Data section:
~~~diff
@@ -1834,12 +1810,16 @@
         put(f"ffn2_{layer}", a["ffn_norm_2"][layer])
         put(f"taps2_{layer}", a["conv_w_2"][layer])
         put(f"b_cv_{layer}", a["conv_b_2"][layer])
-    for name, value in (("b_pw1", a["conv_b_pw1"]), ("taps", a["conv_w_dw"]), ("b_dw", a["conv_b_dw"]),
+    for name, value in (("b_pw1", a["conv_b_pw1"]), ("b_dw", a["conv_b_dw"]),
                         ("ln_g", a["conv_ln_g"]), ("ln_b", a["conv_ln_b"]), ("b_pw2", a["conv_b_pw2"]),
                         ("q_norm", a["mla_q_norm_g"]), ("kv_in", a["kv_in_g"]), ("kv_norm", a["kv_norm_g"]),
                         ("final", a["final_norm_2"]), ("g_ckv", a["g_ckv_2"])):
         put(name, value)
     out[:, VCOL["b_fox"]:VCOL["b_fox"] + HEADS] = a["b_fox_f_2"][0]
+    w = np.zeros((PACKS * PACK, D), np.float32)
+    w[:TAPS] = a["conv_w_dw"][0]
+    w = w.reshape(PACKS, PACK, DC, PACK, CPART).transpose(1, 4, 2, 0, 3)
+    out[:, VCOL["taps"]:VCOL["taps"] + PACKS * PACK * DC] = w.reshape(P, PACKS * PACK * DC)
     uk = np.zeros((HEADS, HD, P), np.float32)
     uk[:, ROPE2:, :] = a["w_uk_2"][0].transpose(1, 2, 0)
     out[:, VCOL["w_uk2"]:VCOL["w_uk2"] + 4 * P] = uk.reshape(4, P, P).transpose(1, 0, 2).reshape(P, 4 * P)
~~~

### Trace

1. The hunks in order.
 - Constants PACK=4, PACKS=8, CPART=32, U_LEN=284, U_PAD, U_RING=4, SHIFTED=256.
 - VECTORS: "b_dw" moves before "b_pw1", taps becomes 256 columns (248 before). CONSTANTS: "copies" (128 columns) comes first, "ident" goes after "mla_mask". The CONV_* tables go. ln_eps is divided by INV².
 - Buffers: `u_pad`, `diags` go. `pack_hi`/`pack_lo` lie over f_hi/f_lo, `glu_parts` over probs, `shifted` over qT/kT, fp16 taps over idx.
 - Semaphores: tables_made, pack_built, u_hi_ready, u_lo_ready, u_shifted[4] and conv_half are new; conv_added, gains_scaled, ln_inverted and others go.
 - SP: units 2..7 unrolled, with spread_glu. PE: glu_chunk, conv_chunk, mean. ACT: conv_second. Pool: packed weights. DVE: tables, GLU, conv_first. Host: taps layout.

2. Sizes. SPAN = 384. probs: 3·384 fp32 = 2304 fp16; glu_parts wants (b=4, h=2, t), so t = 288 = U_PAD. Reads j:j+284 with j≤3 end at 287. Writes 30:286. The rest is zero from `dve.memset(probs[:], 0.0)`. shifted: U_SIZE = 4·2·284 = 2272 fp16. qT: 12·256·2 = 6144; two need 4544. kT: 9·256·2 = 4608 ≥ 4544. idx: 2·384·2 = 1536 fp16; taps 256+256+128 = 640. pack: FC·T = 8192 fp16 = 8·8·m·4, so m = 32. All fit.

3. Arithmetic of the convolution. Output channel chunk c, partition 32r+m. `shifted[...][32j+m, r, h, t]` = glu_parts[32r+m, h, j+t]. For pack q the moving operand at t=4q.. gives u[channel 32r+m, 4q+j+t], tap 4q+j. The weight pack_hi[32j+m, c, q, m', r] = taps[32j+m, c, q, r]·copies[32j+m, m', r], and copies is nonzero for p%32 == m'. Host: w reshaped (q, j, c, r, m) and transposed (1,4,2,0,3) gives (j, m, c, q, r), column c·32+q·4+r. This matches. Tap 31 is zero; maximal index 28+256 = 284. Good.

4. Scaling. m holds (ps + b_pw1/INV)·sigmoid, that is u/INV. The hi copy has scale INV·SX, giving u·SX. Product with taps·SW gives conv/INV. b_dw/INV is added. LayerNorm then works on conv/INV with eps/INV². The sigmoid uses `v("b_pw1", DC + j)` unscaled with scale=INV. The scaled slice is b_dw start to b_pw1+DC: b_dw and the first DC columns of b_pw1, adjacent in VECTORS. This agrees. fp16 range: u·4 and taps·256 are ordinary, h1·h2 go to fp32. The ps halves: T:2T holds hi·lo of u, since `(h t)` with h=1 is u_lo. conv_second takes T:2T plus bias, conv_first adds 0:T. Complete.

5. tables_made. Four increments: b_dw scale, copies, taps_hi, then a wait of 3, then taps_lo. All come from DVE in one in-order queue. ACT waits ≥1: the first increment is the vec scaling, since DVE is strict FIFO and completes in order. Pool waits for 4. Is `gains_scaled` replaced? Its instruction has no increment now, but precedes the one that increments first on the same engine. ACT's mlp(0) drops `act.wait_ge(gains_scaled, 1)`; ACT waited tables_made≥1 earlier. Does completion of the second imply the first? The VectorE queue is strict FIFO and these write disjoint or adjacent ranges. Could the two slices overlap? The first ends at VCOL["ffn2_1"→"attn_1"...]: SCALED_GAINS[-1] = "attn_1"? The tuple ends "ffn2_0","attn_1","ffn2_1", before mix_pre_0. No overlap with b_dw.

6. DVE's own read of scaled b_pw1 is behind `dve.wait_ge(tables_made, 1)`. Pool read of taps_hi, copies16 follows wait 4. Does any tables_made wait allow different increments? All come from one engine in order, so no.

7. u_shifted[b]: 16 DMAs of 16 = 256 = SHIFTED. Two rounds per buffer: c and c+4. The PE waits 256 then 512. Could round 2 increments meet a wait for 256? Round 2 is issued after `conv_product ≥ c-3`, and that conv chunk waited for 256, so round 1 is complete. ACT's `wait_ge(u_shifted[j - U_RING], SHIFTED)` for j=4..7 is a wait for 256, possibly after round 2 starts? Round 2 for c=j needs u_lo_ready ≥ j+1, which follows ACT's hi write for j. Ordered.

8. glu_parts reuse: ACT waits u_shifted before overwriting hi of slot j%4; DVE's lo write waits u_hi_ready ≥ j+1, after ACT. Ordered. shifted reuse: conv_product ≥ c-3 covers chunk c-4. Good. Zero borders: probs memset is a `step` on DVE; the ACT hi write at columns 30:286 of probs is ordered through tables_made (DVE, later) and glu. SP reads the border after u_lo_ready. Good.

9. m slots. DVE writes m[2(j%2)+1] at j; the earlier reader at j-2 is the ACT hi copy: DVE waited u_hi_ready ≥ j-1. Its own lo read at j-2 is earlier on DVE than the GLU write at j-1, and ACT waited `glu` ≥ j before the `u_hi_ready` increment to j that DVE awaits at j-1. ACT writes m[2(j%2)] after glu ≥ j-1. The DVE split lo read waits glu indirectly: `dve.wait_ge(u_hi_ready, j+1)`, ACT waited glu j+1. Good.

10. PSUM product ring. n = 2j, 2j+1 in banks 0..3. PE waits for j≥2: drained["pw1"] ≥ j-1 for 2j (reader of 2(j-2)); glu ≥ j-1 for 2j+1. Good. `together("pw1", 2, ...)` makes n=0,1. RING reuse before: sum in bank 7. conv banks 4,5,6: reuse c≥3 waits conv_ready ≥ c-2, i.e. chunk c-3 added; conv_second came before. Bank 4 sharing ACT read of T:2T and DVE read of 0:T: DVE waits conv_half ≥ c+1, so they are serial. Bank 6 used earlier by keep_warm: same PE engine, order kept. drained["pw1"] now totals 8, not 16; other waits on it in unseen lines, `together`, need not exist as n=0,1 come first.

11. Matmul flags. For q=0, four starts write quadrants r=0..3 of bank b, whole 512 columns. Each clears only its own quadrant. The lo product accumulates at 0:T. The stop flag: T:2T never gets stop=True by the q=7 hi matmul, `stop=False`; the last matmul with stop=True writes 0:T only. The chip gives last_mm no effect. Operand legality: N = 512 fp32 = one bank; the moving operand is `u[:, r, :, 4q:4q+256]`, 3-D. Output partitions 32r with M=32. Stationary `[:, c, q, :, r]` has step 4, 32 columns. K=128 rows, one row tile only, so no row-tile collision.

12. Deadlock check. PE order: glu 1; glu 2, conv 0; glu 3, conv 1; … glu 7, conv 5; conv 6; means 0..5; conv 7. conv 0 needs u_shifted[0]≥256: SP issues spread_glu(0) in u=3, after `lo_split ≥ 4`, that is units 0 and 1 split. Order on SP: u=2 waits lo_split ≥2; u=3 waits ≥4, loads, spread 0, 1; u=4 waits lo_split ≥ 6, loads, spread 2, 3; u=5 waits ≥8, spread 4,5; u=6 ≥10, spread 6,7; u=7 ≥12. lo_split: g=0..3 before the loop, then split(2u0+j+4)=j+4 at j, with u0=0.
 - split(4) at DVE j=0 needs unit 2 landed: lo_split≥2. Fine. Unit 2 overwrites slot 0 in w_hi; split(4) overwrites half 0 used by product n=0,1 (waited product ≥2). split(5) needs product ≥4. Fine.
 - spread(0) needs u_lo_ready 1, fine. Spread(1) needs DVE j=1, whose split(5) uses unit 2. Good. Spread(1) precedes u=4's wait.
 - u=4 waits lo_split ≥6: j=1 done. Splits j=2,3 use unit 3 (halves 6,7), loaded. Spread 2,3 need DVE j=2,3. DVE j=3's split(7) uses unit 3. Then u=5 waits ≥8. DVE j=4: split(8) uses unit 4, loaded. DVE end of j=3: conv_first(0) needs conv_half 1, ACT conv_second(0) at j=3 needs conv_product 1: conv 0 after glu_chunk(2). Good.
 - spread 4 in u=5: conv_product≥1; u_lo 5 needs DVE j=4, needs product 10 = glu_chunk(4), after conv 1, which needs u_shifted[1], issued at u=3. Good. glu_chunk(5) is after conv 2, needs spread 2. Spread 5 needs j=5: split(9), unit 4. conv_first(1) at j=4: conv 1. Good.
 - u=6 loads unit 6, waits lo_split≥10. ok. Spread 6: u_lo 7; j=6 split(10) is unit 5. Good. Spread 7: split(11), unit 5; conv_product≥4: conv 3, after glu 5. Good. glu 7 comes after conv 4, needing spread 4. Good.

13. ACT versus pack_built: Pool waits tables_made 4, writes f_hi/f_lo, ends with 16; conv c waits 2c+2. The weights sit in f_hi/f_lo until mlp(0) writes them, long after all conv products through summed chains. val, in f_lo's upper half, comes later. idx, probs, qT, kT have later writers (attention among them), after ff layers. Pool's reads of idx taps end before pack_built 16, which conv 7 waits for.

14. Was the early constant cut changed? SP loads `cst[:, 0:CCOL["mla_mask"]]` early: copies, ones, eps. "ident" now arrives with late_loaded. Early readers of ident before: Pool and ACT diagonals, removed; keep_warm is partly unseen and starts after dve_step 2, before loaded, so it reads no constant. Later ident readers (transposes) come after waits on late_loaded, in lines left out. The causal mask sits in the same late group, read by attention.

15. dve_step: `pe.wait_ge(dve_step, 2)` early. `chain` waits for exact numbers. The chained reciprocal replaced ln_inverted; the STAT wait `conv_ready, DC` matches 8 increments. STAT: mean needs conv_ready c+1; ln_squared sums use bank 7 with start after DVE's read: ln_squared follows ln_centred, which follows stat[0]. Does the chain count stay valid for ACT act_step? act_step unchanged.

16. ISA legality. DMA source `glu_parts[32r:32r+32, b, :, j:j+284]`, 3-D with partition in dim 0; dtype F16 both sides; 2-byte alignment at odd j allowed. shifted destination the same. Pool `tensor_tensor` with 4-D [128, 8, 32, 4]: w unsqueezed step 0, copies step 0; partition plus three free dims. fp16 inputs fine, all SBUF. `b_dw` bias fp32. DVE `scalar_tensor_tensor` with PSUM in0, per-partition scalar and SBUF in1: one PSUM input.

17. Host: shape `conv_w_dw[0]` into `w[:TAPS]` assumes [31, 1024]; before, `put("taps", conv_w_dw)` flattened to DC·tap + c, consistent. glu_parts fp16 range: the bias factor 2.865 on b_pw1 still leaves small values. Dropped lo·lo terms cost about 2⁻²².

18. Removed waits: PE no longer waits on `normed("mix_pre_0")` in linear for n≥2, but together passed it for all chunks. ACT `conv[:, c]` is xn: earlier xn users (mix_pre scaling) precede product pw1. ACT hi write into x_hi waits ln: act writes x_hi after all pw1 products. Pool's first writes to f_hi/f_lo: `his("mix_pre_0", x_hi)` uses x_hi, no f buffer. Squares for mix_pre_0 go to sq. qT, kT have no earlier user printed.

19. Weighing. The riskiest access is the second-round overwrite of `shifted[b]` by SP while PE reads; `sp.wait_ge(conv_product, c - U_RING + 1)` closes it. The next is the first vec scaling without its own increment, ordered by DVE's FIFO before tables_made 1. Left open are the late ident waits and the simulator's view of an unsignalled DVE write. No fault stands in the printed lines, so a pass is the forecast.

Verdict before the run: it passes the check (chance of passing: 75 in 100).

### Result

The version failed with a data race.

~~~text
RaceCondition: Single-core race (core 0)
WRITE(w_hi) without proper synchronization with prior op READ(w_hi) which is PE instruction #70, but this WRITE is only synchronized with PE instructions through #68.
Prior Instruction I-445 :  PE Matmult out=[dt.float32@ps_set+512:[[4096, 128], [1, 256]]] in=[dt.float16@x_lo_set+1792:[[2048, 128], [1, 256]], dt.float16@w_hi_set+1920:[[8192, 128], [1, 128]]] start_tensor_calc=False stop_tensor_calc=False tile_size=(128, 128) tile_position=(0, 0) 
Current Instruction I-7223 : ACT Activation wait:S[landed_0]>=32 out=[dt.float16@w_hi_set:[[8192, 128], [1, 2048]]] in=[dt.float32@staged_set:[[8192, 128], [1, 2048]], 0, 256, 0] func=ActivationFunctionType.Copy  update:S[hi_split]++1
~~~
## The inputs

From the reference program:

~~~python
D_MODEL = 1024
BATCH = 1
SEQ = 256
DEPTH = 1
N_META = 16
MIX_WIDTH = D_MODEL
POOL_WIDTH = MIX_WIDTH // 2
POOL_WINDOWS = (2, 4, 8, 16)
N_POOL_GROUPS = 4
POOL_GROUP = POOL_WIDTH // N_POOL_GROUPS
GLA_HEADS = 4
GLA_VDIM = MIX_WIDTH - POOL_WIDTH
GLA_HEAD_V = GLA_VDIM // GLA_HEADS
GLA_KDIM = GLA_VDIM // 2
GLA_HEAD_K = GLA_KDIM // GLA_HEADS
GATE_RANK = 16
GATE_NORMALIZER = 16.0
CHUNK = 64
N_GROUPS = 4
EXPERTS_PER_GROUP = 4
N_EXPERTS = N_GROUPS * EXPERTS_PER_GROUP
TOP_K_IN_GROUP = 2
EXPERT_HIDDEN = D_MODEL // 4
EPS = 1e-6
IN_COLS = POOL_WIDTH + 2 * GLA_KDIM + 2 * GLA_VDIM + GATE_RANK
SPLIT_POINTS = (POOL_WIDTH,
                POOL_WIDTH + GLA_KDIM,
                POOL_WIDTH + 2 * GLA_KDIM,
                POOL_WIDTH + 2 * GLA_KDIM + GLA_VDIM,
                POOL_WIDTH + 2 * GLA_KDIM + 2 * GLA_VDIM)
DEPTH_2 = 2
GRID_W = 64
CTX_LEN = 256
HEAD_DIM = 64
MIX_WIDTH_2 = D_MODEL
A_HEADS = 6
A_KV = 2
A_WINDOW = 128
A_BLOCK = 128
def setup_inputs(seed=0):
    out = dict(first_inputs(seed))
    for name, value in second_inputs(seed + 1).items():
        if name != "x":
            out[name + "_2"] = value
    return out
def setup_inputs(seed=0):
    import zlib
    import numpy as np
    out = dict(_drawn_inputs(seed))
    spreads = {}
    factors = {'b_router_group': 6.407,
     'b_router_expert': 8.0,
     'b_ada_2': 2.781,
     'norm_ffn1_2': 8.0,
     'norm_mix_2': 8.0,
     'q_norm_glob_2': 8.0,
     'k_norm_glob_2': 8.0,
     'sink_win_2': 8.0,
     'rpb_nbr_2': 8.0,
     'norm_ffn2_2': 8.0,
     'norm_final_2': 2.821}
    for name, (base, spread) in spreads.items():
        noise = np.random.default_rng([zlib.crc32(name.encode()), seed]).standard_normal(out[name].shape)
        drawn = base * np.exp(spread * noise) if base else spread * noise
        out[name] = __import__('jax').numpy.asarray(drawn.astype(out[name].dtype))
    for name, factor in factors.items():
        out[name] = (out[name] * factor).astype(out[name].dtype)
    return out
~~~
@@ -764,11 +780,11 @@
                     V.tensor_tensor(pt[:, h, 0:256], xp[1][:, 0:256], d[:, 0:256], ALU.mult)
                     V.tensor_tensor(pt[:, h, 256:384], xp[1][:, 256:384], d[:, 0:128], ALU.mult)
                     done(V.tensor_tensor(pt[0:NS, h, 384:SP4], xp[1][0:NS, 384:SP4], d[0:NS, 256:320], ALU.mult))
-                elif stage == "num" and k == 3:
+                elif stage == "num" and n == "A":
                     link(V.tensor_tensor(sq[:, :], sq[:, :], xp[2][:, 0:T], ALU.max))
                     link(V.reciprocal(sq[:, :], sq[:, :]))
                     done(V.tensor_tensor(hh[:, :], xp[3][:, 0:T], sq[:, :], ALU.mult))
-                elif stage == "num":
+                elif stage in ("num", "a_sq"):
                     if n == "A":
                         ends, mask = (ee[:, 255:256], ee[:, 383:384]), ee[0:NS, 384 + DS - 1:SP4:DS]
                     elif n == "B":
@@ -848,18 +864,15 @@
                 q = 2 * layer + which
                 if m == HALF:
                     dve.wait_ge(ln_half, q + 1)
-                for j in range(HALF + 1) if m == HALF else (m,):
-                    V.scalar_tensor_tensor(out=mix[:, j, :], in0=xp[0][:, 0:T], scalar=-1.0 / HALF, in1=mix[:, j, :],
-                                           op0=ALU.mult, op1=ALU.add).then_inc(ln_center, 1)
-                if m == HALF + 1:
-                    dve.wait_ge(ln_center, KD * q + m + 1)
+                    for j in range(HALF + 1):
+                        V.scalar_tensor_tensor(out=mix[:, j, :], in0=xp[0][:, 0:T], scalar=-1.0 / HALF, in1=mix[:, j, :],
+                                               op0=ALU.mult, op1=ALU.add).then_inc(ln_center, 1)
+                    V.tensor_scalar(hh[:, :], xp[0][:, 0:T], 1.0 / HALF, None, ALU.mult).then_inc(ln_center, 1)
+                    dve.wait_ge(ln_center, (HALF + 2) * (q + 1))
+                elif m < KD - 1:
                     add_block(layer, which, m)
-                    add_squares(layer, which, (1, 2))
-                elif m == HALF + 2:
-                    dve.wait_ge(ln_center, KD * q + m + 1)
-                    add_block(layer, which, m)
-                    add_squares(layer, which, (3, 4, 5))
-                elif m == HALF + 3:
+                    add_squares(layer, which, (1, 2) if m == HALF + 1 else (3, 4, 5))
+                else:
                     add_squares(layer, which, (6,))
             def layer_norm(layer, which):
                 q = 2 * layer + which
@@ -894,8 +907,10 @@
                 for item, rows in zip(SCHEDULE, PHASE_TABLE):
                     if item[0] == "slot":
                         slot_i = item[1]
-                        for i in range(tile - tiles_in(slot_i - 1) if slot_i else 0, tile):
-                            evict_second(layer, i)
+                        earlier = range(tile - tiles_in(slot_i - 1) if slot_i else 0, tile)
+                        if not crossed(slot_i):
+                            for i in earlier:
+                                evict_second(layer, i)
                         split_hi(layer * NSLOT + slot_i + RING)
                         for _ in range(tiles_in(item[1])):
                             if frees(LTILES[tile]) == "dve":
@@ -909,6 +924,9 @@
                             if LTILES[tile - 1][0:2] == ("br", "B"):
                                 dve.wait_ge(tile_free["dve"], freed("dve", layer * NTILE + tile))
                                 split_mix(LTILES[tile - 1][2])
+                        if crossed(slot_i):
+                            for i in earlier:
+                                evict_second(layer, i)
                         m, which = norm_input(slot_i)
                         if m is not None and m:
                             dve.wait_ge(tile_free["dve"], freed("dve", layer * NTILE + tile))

What to work on:
Scan the material above. Copy each line where "issued" occurs.

Final answer:
7. u_shifted[b]: 16 DMAs of 16 = 256 = SHIFTED. Two rounds per buffer: c and c+4. The PE waits 256 then 512. Could round 2 increments meet a wait for 256? Round 2 is issued after `conv_product ≥ c-3`, and that conv chunk waited for 256, so round 1 is complete. ACT's `wait_ge(u_shifted[j - U_RING], SHIFTED)` for j=4..7 is a wait for 256, possibly after round 2 starts? Round 2 for c=j needs u_lo_ready ≥ j+1, which follows ACT's hi write for j. Ordered.
 - spread 4 in u=5: conv_product≥1; u_lo 5 needs DVE j=4, needs product 10 = glu_chunk(4), after conv 1, which needs u_shifted[1], issued at u=3. Good. glu_chunk(5) is after conv 2, needs spread 2. Spread 5 needs j=5: split(9), unit 4. conv_first(1) at j=4: conv 1. Good.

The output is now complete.